Saved entries
· · · · ·

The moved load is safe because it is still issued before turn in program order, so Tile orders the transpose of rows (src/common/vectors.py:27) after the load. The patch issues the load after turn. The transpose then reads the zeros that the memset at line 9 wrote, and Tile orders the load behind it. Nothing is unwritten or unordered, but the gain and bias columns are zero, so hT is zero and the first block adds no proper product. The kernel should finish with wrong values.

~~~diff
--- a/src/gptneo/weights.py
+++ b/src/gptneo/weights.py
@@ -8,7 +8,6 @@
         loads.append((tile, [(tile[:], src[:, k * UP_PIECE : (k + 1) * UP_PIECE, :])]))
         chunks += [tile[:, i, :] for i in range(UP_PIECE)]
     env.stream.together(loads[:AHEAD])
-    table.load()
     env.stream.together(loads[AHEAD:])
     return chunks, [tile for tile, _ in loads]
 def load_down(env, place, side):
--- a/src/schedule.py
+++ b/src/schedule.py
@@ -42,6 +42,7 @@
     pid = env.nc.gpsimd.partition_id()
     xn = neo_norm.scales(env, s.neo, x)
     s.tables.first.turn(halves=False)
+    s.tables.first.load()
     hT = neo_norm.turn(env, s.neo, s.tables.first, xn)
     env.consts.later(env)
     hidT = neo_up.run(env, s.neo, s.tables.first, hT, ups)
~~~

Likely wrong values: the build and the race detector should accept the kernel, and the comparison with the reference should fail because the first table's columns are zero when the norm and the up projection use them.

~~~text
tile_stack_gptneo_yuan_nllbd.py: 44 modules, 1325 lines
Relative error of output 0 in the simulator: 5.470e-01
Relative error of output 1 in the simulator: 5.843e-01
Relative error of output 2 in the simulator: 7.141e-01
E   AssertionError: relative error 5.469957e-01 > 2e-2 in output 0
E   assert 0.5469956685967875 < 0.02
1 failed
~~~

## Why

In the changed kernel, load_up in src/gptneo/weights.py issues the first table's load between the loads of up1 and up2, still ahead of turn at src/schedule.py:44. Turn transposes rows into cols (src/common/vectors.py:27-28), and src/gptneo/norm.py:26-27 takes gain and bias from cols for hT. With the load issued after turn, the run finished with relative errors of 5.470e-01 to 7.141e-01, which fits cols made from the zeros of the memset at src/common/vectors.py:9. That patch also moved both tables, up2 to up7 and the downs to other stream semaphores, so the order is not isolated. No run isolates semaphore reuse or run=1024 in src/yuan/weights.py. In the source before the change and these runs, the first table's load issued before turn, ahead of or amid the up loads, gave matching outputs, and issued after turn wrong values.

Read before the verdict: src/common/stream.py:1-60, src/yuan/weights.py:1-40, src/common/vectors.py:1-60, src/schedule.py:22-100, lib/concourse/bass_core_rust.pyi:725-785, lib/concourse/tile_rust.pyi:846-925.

· · · · ·

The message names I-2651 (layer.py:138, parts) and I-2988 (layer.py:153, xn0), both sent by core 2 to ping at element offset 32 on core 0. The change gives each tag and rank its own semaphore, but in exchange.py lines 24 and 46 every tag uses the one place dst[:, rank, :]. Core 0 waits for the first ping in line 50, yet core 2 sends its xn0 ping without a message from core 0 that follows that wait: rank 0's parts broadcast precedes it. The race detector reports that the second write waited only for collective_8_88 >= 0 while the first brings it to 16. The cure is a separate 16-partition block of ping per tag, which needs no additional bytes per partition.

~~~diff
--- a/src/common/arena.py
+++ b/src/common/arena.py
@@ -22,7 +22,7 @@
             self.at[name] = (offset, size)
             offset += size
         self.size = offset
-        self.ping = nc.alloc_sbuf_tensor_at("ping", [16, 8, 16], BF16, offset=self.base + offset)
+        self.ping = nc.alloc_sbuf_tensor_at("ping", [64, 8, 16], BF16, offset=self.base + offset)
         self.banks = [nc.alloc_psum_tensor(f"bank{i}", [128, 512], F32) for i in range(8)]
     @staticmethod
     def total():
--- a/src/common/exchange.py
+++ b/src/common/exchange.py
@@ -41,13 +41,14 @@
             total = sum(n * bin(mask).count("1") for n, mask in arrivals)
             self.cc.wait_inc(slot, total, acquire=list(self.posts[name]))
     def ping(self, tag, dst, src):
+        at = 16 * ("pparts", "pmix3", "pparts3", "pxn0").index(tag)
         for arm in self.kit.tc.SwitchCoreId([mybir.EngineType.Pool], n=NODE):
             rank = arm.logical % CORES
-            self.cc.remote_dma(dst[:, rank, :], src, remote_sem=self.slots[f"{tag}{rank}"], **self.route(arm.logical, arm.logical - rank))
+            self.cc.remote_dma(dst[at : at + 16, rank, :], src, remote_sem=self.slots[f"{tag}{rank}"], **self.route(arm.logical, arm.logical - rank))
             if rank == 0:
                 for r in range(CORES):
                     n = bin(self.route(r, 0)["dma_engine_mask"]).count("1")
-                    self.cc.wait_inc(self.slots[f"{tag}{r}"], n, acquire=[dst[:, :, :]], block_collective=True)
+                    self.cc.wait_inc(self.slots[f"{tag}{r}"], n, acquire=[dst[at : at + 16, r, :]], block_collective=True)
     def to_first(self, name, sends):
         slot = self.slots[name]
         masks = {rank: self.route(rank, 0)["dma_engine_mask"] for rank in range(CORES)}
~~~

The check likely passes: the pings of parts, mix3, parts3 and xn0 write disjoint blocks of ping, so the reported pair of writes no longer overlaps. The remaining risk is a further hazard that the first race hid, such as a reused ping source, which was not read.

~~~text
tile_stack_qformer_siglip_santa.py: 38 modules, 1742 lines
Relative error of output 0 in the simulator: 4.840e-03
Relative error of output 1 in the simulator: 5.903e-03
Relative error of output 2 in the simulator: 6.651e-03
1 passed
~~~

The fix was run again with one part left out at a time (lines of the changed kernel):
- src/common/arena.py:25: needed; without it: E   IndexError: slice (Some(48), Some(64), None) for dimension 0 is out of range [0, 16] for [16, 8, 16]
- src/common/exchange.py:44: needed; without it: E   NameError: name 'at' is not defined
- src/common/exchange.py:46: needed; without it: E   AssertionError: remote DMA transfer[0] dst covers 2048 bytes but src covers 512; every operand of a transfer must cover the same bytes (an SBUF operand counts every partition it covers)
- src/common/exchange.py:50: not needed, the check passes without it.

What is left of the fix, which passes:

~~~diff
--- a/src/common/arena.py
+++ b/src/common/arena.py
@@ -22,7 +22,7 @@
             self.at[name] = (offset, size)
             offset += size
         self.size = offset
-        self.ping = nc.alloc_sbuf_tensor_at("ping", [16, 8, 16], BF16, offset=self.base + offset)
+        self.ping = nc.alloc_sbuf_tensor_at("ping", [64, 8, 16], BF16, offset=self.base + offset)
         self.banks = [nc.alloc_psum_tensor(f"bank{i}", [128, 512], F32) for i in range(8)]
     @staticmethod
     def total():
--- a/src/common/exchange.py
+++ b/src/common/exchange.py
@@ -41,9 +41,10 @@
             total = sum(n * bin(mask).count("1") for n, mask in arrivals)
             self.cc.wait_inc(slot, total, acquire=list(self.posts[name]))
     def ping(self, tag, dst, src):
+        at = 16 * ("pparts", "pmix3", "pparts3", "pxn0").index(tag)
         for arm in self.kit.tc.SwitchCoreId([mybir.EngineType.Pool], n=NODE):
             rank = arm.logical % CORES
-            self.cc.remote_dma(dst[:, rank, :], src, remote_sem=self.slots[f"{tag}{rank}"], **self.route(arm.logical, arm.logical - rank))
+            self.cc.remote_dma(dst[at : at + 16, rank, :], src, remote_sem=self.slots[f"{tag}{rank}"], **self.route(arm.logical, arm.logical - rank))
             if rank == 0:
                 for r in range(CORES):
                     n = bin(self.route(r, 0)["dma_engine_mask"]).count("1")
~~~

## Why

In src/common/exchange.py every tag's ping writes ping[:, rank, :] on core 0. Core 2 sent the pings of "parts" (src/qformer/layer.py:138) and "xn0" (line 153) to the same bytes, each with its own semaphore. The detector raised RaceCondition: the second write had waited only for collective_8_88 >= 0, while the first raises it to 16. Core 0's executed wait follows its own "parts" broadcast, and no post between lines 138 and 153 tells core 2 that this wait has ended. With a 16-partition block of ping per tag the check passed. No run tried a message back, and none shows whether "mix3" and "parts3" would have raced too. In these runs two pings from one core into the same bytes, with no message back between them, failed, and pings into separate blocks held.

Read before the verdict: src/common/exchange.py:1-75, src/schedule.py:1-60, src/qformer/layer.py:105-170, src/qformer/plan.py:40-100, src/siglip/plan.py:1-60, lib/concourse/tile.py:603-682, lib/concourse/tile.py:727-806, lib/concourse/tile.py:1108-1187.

· · · · ·

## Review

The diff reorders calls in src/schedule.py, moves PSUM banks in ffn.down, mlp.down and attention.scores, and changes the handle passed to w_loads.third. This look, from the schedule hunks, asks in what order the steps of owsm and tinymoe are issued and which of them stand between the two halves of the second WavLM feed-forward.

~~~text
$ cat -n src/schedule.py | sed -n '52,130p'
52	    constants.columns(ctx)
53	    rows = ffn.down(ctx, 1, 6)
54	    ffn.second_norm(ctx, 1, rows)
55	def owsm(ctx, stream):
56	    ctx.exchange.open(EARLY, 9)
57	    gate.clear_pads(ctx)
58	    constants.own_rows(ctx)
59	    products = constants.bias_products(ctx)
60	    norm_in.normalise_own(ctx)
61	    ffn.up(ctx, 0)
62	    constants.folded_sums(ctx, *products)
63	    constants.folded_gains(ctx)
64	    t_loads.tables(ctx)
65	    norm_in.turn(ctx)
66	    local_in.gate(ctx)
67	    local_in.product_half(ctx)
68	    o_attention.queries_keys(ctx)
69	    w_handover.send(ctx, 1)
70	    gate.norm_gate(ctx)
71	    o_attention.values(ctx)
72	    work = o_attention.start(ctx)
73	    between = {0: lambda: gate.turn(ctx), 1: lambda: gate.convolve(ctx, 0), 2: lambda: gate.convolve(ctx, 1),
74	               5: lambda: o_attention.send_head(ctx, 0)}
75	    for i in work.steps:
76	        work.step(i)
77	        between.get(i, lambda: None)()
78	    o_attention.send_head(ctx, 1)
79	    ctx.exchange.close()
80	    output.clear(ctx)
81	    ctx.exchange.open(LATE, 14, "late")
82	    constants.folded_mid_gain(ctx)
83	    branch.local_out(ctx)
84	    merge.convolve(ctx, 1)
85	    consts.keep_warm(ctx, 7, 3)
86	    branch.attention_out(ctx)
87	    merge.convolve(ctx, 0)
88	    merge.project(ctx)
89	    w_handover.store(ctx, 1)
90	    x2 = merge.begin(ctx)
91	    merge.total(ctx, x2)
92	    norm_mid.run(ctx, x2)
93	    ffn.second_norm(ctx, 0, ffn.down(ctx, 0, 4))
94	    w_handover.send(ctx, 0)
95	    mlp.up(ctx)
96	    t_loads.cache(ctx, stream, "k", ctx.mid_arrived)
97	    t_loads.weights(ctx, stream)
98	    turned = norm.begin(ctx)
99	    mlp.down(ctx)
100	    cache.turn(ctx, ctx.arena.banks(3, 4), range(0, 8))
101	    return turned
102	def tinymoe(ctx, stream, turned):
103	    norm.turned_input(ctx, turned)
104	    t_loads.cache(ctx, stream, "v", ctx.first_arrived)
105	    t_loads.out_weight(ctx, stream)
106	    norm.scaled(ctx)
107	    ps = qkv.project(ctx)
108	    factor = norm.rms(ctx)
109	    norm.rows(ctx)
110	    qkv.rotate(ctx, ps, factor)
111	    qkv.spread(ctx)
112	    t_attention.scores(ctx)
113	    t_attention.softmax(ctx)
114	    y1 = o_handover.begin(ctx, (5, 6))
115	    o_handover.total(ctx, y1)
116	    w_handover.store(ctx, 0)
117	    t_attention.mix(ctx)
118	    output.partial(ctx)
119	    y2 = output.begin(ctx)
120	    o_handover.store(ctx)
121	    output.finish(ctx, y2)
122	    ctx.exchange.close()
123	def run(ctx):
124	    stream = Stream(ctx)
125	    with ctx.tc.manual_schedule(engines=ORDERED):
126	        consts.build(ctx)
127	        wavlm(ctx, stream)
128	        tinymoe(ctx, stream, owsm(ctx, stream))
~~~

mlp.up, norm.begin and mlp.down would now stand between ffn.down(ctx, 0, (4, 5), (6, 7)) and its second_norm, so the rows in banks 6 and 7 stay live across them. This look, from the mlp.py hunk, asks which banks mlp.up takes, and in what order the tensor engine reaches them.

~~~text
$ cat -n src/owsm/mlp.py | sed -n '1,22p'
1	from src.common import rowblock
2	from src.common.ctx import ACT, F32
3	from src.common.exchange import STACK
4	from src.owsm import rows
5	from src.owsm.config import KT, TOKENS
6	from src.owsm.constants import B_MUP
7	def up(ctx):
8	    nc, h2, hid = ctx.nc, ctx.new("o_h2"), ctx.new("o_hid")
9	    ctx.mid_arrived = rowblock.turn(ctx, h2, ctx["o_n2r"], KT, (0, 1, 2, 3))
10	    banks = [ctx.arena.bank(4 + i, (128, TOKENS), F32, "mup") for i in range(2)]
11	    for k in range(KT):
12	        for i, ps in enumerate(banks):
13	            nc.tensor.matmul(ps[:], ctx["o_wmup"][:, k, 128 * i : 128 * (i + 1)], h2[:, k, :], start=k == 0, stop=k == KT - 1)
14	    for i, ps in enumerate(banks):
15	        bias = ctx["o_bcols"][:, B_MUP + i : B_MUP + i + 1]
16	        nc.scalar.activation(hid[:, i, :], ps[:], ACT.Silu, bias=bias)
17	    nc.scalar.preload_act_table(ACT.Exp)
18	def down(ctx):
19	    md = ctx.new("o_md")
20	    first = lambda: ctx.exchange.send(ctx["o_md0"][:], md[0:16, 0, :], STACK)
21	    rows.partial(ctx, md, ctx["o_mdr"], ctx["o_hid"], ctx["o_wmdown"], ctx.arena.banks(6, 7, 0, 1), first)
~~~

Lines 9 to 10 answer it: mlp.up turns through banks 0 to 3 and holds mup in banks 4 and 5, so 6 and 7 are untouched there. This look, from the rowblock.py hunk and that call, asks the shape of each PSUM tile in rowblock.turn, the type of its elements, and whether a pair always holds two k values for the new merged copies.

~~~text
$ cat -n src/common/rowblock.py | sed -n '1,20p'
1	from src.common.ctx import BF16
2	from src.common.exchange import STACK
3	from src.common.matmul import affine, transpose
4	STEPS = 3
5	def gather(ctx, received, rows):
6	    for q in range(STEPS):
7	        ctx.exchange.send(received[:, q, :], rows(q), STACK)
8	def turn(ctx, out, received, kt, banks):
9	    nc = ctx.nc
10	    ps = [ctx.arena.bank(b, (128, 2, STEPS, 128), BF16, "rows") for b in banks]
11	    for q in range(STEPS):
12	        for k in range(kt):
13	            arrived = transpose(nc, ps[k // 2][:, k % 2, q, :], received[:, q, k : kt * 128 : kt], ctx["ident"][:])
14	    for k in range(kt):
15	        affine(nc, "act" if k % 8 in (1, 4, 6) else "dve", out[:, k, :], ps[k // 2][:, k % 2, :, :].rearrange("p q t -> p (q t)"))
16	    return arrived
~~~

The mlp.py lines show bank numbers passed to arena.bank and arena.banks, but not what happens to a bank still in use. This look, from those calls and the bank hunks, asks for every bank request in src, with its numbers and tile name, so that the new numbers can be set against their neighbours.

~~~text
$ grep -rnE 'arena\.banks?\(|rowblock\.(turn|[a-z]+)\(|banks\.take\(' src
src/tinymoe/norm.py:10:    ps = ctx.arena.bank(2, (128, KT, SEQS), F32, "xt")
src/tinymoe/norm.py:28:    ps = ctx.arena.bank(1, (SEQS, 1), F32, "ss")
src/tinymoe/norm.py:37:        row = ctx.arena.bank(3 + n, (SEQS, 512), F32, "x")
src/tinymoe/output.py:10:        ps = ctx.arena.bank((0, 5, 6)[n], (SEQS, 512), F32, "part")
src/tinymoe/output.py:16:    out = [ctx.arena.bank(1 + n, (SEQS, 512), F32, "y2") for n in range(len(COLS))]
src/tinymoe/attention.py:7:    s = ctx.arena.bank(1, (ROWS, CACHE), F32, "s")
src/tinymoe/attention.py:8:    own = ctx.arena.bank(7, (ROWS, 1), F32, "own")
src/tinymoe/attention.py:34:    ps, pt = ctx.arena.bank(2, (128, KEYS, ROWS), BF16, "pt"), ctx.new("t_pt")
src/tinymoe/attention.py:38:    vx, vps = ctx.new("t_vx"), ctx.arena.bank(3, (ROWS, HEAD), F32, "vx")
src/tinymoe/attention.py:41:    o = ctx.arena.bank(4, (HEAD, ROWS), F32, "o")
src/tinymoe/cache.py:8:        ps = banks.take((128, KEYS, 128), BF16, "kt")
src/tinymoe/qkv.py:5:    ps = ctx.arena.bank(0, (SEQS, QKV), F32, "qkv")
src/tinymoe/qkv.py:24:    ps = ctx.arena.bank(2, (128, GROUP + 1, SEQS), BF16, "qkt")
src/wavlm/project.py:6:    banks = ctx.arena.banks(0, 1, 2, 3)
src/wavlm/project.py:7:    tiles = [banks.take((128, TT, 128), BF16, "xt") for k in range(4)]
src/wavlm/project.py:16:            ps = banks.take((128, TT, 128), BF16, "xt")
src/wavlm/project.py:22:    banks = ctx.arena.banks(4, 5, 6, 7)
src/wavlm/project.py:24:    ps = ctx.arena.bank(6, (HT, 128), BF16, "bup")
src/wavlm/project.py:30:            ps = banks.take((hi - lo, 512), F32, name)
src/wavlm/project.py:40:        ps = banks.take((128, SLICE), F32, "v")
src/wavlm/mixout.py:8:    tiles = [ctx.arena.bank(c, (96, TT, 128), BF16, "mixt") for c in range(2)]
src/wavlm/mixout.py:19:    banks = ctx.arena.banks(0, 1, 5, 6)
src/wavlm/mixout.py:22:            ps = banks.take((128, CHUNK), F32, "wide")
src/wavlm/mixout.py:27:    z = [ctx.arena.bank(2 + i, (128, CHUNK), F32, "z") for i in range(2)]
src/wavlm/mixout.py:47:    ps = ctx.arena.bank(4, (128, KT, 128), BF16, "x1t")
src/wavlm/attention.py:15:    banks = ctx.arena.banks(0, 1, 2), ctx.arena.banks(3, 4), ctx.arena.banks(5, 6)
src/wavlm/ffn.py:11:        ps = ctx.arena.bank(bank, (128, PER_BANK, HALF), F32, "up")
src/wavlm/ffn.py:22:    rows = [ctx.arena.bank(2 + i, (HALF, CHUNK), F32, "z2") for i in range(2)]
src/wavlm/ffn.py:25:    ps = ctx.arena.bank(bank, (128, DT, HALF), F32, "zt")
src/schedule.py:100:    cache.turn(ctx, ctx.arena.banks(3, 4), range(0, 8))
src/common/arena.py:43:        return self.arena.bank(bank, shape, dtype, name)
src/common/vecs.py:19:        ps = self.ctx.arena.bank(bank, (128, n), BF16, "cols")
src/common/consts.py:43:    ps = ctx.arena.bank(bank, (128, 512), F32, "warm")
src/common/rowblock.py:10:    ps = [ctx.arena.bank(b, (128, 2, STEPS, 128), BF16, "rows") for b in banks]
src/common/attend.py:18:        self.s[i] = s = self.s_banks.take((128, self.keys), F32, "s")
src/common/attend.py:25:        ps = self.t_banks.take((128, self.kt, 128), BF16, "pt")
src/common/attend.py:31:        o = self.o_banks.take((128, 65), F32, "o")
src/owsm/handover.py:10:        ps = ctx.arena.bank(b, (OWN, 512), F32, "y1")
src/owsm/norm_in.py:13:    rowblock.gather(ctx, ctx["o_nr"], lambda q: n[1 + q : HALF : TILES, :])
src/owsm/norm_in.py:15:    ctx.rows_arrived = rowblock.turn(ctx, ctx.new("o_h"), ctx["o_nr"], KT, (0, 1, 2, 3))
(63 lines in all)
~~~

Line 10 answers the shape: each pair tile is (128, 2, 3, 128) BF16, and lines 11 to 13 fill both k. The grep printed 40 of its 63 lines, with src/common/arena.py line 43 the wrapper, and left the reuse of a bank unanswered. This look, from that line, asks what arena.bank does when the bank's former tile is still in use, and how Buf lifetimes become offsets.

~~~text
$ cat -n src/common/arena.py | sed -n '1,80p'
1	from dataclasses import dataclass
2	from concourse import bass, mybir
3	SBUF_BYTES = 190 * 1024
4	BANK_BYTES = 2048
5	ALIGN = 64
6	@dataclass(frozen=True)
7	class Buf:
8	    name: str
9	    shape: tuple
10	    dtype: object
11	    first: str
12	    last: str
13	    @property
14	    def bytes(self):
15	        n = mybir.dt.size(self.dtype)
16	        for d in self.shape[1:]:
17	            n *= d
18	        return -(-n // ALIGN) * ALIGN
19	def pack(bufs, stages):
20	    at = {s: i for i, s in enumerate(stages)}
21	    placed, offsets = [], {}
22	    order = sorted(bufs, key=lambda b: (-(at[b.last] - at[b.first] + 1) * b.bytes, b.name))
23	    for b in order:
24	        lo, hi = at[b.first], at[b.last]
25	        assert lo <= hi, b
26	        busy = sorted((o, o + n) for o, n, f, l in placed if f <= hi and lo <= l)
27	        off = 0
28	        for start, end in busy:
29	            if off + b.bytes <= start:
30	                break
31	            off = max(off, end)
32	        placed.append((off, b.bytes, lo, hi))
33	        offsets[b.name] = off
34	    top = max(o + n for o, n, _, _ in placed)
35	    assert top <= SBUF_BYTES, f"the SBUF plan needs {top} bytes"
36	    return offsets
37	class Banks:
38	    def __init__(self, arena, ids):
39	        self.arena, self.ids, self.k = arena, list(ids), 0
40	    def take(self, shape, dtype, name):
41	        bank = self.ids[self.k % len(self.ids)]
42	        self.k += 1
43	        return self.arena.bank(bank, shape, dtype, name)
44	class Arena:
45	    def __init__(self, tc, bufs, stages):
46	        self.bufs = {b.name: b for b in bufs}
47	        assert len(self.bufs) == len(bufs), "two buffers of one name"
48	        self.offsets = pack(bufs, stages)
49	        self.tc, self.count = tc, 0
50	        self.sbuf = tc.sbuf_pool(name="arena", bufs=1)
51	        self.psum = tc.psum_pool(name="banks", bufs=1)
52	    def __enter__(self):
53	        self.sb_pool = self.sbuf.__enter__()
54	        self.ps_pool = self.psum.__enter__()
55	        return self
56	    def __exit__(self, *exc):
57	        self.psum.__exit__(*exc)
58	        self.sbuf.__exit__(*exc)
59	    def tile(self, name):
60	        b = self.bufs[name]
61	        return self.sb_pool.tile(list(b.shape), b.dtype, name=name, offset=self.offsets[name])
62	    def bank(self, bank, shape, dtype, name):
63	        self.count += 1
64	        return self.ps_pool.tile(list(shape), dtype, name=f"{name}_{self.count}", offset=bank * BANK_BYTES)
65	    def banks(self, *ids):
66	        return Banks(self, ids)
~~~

· · · · ·

What this task involves:
Take every line from the data above that holds "left" and copy it out.

Output for this exercise:
The fix was run again with one part left out at a time (lines of the changed kernel):
What is left of the fix, which passes:
Line 10 answers the shape: each pair tile is (128, 2, 3, 128) BF16, and lines 11 to 13 fill both k. The grep printed 40 of its 63 lines, with src/common/arena.py line 43 the wrapper, and left the reuse of a bank unanswered. This look, from that line, asks what arena.bank does when the bank's former tile is still in use, and how Buf lifetimes become offsets.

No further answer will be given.